* WHAT TO PRODUCE: All lines holding the word "mult" are to be copied from the records beneath.

========

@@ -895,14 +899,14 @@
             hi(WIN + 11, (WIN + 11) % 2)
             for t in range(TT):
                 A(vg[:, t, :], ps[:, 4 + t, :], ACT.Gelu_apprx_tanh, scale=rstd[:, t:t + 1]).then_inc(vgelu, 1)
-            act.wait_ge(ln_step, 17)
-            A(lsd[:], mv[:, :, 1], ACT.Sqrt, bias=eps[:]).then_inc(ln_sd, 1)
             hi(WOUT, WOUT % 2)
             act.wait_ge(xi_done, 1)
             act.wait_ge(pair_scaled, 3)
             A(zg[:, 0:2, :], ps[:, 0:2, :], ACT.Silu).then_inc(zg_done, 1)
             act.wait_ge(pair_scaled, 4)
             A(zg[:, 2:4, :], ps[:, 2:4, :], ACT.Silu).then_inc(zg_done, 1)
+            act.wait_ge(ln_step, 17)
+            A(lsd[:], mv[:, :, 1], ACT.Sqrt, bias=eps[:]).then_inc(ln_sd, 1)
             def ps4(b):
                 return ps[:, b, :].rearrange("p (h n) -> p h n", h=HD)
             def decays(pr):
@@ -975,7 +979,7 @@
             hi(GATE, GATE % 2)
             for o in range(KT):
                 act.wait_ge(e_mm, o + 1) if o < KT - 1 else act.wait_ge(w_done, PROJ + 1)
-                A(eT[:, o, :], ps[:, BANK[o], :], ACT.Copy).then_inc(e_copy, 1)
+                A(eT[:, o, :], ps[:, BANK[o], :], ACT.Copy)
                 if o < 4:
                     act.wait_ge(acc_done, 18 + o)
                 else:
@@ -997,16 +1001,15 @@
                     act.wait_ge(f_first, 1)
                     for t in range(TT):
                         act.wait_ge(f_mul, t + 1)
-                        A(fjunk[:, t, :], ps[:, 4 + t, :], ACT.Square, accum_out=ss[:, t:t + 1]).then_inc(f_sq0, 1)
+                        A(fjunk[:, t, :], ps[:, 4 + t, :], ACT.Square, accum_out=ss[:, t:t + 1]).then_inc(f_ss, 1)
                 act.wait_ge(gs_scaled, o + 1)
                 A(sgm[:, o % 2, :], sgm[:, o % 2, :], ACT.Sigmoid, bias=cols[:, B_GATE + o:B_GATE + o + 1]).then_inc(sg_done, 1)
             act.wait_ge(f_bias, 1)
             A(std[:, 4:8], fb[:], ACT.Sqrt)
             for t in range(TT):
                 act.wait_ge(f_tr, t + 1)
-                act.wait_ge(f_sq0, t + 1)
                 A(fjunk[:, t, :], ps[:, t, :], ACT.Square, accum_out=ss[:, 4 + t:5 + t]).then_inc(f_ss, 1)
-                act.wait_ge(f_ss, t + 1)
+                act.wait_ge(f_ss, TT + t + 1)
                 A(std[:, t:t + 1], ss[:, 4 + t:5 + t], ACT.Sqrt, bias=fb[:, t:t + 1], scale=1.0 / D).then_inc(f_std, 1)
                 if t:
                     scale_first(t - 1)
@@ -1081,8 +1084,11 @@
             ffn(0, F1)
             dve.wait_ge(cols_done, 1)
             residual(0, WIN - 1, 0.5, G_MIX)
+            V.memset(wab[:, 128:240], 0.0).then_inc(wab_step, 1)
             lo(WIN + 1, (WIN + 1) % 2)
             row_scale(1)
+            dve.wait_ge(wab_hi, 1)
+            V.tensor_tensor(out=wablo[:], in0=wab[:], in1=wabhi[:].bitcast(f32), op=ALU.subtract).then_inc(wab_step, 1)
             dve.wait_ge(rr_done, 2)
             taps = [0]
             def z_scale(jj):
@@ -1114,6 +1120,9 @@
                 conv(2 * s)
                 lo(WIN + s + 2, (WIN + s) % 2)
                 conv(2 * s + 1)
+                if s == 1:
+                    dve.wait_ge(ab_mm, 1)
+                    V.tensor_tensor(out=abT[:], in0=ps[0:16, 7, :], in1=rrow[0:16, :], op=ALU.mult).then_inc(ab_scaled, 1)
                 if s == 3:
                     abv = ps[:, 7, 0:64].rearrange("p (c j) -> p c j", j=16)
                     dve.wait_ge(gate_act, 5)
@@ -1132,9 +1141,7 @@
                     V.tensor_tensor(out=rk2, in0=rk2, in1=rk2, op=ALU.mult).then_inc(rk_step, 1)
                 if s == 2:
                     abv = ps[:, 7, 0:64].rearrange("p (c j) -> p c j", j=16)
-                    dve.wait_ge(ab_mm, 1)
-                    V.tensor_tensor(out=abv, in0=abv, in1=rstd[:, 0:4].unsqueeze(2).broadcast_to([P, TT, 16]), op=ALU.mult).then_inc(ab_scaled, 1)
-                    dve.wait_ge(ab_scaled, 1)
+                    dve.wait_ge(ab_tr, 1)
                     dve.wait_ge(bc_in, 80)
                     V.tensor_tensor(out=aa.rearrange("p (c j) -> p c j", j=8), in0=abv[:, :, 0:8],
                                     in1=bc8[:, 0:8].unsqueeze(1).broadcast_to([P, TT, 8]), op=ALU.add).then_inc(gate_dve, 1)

========

* EXERCISE RESULT:
+                    V.tensor_tensor(out=abT[:], in0=ps[0:16, 7, :], in1=rrow[0:16, :], op=ALU.mult).then_inc(ab_scaled, 1)
                     V.tensor_tensor(out=rk2, in0=rk2, in1=rk2, op=ALU.mult).then_inc(rk_step, 1)
-                    V.tensor_tensor(out=abv, in0=abv, in1=rstd[:, 0:4].unsqueeze(2).broadcast_to([P, TT, 16]), op=ALU.mult).then_inc(ab_scaled, 1)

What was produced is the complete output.